ABOUT THIS EXERCISE:
What is the number of lines below that contain the word "inputs"? Give only that number.

DATA:
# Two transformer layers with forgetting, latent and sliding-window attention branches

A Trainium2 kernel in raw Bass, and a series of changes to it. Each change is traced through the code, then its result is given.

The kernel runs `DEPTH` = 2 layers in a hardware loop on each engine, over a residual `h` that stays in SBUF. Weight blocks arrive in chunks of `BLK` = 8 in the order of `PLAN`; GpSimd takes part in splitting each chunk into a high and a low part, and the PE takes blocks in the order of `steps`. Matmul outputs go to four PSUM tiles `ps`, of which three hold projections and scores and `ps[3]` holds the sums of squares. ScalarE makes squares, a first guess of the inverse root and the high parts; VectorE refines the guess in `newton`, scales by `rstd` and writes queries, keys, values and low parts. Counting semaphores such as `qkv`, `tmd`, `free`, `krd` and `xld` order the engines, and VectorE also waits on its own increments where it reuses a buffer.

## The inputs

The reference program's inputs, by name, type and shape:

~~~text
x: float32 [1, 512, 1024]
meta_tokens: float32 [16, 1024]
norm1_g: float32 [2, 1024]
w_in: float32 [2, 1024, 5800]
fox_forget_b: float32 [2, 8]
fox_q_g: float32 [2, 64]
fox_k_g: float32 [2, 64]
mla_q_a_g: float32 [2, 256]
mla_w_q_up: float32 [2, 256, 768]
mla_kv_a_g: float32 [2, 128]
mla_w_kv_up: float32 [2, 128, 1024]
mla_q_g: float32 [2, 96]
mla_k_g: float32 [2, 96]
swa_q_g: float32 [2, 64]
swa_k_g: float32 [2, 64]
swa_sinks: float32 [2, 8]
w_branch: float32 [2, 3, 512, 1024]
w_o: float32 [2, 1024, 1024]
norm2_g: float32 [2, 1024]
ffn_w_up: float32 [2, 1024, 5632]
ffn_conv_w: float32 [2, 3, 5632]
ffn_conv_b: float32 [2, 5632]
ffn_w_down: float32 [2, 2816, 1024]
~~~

RESULT FOR THIS TASK:
2